Information provided Start Marker

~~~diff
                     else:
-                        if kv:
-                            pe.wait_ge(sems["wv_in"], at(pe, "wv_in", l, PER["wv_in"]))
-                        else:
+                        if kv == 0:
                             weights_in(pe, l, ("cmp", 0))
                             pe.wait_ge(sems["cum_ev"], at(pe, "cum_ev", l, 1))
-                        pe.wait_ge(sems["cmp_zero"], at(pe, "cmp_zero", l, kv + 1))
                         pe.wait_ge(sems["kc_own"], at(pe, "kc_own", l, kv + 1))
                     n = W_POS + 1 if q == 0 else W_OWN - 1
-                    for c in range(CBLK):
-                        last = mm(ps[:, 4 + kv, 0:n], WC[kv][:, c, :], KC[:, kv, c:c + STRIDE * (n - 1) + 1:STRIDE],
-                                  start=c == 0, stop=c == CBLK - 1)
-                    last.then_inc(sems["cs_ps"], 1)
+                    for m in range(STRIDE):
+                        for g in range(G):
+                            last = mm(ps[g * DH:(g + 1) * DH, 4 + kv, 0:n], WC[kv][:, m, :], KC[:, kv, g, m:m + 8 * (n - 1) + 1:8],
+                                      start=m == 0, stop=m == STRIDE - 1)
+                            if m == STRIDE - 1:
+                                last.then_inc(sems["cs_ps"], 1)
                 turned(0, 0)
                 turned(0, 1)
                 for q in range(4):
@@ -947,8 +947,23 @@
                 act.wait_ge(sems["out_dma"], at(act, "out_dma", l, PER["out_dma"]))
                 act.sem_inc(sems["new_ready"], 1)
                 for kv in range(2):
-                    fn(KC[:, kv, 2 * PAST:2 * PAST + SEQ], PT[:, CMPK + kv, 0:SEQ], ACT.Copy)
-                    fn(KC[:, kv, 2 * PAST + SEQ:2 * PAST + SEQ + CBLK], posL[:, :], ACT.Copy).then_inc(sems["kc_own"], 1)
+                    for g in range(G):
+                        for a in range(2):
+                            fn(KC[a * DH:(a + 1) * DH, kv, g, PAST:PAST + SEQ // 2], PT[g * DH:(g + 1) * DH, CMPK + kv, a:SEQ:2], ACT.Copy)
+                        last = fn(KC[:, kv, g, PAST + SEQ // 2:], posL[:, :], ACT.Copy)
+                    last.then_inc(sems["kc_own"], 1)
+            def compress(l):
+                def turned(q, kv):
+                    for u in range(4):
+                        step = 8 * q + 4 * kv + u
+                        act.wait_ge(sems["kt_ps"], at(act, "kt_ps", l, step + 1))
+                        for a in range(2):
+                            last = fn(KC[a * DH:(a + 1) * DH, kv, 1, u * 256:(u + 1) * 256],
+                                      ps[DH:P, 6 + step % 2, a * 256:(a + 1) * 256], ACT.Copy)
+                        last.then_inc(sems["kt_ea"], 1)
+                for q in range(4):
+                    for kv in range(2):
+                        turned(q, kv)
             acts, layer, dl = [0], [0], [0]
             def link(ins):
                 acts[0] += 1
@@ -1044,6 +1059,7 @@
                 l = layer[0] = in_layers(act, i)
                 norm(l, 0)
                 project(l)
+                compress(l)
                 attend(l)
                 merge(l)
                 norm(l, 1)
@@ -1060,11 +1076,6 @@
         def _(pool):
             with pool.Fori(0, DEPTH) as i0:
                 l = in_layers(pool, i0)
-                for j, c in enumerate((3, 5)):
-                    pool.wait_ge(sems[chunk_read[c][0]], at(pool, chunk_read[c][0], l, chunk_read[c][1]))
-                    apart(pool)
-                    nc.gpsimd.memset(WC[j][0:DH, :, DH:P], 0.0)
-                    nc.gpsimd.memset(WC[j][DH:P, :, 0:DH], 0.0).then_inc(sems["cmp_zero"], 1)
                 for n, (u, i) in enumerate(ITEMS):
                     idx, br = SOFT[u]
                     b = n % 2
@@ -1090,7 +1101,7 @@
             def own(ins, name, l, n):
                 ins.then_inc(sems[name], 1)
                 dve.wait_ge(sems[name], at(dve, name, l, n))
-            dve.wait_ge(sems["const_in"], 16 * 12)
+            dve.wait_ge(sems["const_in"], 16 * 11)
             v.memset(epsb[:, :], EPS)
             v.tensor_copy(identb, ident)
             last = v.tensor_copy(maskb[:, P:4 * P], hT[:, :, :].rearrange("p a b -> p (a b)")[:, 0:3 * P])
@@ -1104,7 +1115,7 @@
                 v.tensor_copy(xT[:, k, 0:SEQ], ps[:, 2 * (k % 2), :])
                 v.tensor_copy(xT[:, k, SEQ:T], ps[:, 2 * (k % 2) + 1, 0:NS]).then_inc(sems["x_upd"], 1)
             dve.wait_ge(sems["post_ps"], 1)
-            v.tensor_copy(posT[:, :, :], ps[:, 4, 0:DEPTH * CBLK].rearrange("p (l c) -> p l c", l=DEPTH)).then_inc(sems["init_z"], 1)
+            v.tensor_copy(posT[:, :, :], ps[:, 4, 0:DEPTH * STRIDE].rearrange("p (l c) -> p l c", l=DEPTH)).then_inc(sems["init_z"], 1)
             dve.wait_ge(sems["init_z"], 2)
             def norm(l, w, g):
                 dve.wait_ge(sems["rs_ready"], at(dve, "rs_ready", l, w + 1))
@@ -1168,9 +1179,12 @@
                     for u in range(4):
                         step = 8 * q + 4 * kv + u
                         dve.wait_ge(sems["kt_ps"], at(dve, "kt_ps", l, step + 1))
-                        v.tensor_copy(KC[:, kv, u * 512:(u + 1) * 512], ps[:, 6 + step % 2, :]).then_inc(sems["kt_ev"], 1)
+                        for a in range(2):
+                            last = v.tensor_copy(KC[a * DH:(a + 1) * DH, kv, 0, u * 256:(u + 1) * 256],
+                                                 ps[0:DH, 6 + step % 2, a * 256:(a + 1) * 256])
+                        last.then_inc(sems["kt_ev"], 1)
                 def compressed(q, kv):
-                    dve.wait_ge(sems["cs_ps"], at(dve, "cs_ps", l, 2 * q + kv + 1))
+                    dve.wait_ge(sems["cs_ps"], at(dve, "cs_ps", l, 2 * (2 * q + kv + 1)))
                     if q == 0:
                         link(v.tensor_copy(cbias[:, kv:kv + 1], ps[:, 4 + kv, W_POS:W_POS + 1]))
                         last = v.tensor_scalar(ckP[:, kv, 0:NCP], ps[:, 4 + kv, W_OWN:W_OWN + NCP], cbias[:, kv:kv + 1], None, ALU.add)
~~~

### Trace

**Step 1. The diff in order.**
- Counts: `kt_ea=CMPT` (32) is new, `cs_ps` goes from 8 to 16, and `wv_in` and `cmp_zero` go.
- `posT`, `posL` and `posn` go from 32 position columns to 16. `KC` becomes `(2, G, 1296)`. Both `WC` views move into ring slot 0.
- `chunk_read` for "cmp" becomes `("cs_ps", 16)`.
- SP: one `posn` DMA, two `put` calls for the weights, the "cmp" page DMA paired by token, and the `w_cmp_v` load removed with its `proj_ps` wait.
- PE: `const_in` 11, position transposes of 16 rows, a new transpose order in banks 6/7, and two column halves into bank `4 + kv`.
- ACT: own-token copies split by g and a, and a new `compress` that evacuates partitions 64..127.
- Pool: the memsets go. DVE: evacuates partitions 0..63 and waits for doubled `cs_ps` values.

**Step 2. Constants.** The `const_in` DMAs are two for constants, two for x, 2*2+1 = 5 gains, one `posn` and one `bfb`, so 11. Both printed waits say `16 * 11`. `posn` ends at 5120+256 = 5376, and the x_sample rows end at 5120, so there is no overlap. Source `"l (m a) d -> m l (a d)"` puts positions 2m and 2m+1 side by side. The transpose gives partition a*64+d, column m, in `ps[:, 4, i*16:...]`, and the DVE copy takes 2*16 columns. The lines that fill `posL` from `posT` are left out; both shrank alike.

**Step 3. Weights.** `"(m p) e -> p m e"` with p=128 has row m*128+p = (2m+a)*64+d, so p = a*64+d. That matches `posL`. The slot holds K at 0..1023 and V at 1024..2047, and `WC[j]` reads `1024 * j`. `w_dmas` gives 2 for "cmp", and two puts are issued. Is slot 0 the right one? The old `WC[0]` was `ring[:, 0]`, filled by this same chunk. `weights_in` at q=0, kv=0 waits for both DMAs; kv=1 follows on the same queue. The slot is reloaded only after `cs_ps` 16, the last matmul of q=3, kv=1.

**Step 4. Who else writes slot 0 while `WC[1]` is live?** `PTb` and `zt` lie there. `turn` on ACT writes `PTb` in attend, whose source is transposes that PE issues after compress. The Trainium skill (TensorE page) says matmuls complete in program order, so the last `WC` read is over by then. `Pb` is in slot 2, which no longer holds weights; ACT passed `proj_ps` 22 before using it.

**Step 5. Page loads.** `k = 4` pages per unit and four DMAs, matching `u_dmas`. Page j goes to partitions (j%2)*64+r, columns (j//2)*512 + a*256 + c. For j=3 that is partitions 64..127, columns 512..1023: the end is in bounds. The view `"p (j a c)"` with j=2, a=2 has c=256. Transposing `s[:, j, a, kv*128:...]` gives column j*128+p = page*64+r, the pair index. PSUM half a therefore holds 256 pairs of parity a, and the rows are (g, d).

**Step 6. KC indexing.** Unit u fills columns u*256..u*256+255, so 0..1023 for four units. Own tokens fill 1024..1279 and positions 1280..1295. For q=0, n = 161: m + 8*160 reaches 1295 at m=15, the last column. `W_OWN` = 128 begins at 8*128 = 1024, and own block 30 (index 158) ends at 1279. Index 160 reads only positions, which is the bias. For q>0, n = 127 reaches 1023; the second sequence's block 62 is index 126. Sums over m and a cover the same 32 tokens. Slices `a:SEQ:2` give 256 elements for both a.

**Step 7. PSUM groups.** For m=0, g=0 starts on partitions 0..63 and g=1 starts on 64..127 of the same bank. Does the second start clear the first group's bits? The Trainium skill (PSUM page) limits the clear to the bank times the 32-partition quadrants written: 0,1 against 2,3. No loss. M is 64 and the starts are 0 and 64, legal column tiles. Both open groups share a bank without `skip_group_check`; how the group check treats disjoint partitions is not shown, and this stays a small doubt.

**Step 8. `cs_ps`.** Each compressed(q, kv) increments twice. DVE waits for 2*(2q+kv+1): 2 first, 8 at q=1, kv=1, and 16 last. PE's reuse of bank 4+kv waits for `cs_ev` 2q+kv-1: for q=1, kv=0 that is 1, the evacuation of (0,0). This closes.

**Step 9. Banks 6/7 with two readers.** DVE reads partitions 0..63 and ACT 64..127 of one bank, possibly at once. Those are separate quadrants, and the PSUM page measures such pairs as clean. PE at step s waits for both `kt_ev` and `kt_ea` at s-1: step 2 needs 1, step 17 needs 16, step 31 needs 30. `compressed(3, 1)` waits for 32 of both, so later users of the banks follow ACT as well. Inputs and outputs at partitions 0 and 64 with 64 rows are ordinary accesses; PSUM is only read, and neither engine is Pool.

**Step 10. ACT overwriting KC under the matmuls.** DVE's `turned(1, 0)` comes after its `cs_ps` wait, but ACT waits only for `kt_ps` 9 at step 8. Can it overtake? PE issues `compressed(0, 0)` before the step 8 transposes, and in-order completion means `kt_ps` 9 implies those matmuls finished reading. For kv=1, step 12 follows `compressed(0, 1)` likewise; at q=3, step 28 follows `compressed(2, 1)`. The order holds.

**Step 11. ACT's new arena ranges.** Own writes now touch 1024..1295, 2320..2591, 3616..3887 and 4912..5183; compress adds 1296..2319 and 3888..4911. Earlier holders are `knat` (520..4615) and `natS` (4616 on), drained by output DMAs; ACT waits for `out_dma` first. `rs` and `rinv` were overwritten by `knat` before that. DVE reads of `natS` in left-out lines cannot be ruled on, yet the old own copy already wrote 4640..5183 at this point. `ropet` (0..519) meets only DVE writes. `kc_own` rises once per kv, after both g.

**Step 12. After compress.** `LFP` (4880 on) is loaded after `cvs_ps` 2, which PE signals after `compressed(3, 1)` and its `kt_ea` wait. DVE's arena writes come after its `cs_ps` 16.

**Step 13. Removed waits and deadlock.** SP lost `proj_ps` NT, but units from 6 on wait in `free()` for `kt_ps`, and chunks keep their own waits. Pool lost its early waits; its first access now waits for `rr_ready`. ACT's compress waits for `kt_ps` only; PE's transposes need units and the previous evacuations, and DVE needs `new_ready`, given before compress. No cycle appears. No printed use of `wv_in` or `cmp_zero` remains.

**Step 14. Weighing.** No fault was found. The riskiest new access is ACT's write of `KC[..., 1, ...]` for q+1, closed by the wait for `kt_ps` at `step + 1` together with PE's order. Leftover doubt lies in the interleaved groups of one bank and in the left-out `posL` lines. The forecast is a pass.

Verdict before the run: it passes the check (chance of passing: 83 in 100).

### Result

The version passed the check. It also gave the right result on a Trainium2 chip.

Information provided End Marker
Information provided Start Marker

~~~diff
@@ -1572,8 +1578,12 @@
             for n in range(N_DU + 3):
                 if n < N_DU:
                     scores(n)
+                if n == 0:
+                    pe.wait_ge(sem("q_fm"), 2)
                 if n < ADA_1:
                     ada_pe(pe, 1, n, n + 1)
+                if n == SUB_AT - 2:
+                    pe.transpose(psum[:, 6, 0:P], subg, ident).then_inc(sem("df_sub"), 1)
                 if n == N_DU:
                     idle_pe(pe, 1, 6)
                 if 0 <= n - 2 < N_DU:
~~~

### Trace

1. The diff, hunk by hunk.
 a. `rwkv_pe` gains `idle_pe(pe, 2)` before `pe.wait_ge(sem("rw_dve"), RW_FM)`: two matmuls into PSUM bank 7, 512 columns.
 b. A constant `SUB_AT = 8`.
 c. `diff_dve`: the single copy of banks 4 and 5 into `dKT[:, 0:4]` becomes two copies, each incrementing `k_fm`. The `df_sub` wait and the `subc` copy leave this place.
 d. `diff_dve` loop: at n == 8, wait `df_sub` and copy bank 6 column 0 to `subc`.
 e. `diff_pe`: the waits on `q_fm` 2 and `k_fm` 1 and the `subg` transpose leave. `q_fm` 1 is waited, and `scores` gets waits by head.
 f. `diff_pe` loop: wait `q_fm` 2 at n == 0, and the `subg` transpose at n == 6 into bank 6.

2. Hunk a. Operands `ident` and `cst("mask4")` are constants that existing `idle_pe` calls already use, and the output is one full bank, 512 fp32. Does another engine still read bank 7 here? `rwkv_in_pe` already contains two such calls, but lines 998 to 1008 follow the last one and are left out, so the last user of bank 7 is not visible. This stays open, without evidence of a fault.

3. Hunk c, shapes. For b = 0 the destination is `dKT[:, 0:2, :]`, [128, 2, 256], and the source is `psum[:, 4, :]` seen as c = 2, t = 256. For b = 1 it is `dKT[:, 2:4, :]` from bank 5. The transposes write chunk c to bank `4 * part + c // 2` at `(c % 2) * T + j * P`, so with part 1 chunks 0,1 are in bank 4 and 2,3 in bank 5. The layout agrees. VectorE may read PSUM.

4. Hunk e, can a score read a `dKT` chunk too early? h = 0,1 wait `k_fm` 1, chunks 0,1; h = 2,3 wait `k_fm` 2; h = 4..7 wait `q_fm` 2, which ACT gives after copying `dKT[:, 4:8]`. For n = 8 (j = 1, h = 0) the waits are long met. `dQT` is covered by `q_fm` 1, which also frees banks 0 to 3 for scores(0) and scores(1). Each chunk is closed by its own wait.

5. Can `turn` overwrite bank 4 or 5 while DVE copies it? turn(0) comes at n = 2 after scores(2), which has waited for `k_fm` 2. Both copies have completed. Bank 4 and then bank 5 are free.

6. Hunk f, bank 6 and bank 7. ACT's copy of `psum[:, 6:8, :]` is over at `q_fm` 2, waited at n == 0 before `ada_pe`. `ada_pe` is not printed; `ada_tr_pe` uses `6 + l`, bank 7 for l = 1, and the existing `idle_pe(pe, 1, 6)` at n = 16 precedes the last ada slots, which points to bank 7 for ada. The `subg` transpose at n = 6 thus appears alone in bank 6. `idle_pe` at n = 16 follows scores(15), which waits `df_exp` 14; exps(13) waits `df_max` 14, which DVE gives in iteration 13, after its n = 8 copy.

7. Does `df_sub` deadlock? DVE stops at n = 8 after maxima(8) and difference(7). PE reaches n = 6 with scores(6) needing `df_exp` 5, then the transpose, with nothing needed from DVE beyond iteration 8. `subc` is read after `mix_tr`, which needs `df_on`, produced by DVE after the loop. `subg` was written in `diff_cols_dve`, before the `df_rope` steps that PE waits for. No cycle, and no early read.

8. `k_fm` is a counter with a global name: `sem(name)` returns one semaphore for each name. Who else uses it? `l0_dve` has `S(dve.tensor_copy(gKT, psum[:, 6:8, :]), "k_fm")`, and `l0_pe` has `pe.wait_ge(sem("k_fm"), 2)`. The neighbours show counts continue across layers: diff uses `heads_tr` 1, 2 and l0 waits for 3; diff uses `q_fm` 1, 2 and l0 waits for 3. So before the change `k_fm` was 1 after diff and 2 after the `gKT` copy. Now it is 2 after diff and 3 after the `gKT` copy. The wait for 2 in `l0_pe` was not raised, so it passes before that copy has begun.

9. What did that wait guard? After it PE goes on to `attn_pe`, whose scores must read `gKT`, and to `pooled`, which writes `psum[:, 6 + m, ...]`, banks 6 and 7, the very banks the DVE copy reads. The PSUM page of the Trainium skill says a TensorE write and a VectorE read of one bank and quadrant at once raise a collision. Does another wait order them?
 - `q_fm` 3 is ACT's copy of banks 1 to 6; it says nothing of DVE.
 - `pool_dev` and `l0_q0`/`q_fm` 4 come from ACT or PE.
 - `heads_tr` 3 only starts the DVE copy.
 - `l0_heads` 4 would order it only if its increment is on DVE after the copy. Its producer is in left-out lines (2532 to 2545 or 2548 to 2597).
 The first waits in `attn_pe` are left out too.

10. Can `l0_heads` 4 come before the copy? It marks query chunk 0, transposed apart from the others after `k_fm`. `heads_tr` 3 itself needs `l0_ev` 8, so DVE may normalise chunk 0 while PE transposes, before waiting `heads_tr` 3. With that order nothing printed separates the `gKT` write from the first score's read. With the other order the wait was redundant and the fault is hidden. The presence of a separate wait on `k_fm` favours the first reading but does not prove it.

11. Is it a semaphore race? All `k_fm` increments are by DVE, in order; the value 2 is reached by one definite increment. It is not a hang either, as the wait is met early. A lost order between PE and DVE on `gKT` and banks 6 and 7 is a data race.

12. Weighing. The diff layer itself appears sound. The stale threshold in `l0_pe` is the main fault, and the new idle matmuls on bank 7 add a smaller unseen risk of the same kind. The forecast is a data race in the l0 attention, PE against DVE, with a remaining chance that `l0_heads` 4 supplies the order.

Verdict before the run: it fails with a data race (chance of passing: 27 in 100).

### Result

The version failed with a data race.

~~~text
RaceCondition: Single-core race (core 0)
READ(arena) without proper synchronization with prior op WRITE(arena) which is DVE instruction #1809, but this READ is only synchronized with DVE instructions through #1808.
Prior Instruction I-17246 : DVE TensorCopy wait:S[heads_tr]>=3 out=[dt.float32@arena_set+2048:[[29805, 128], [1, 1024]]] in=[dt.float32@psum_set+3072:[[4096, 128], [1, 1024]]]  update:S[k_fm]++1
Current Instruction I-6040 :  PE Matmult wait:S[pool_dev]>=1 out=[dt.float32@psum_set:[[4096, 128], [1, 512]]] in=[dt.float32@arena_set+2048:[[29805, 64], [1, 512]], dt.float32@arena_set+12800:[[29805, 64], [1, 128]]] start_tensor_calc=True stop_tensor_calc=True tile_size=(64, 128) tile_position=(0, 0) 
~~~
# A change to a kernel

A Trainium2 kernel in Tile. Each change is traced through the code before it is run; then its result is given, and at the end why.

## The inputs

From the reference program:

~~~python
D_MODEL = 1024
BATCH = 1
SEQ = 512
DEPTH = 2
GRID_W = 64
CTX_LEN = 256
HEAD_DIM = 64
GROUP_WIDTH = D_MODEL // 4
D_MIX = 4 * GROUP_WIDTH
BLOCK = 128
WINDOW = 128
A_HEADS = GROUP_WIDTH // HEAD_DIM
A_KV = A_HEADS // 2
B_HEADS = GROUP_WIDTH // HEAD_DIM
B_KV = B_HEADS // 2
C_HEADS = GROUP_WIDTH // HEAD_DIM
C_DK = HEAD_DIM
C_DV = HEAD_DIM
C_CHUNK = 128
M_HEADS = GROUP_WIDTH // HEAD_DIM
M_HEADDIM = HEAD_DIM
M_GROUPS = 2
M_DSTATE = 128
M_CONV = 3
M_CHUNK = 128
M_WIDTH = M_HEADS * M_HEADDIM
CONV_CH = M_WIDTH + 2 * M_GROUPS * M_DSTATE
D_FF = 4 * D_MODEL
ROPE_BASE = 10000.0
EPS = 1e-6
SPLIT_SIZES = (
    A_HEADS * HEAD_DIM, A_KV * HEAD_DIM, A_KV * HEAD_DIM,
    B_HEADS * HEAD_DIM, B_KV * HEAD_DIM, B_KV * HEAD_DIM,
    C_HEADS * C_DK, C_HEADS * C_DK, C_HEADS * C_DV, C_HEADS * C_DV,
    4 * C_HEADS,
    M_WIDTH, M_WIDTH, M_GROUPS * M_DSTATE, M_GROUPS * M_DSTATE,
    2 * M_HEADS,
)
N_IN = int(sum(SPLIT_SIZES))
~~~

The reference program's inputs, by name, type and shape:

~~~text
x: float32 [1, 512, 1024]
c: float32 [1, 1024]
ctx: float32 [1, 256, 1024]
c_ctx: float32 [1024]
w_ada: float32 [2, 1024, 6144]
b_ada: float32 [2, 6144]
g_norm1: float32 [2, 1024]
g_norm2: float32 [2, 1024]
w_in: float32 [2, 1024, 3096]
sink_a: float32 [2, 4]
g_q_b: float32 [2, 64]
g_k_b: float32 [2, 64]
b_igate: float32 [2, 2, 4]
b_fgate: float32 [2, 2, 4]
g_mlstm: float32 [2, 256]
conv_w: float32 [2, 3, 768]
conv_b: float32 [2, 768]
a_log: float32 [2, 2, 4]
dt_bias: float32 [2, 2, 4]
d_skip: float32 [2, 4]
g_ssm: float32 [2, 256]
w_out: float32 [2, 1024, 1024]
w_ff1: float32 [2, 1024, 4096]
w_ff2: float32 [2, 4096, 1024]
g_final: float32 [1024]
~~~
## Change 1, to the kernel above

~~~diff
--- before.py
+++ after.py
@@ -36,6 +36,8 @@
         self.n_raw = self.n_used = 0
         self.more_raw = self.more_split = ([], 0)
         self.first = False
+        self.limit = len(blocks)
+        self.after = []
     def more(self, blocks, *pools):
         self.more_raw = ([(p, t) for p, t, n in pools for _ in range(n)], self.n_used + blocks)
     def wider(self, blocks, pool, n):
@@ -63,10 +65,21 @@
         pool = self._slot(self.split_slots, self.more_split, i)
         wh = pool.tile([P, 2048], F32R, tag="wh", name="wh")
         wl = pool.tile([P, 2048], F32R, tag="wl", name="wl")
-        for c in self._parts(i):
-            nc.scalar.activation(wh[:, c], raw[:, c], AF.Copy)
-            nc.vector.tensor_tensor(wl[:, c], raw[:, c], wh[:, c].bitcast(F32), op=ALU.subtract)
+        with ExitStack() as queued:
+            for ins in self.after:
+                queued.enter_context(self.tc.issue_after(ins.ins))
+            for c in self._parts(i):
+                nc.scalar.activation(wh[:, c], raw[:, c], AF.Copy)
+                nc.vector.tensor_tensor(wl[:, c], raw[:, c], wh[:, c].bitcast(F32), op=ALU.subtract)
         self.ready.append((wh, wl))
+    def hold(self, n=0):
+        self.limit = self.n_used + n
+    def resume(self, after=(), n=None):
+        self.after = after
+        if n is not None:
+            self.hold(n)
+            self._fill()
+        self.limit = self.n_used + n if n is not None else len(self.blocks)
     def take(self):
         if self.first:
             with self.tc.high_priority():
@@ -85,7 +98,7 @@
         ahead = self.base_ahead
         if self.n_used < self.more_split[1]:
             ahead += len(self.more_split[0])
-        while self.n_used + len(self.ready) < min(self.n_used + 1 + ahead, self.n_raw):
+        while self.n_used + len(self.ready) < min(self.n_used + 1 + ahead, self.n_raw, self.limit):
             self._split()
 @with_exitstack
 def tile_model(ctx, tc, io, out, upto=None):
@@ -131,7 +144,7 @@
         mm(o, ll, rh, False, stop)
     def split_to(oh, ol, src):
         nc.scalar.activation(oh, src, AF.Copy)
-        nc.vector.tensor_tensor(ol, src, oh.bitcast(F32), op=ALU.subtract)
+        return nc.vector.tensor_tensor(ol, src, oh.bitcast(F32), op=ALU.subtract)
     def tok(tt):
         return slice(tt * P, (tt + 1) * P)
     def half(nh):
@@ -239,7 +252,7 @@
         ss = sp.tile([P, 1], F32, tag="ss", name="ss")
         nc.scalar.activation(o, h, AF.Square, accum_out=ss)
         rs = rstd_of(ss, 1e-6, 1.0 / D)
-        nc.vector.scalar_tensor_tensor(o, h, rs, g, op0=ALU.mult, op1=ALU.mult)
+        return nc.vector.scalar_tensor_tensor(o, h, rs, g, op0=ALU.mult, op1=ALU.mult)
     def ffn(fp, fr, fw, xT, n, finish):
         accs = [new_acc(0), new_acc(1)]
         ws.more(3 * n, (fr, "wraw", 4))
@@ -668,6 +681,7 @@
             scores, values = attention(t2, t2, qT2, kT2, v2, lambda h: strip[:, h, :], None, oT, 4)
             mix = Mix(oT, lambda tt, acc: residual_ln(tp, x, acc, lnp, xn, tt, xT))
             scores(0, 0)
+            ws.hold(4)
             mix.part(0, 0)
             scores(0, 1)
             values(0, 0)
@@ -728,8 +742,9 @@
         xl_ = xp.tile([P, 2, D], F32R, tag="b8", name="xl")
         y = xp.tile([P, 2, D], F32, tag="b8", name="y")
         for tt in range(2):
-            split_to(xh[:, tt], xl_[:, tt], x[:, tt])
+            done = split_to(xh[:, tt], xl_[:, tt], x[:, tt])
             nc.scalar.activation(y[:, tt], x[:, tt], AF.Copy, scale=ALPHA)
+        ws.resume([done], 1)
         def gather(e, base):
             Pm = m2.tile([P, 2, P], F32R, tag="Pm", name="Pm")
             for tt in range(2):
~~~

Information provided End Marker

Show every line above where "right" is found.

Task output ::
**Step 3. Weights.** `"(m p) e -> p m e"` with p=128 has row m*128+p = (2m+a)*64+d, so p = a*64+d. That matches `posL`. The slot holds K at 0..1023 and V at 1024..2047, and `WC[j]` reads `1024 * j`. `w_dmas` gives 2 for "cmp", and two puts are issued. Is slot 0 the right one? The old `WC[0]` was `ring[:, 0]`, filled by this same chunk. `weights_in` at q=0, kv=0 waits for both DMAs; kv=1 follows on the same queue. The slot is reloaded only after `cs_ps` 16, the last matmul of q=3, kv=1.
The version passed the check. It also gave the right result on a Trainium2 chip.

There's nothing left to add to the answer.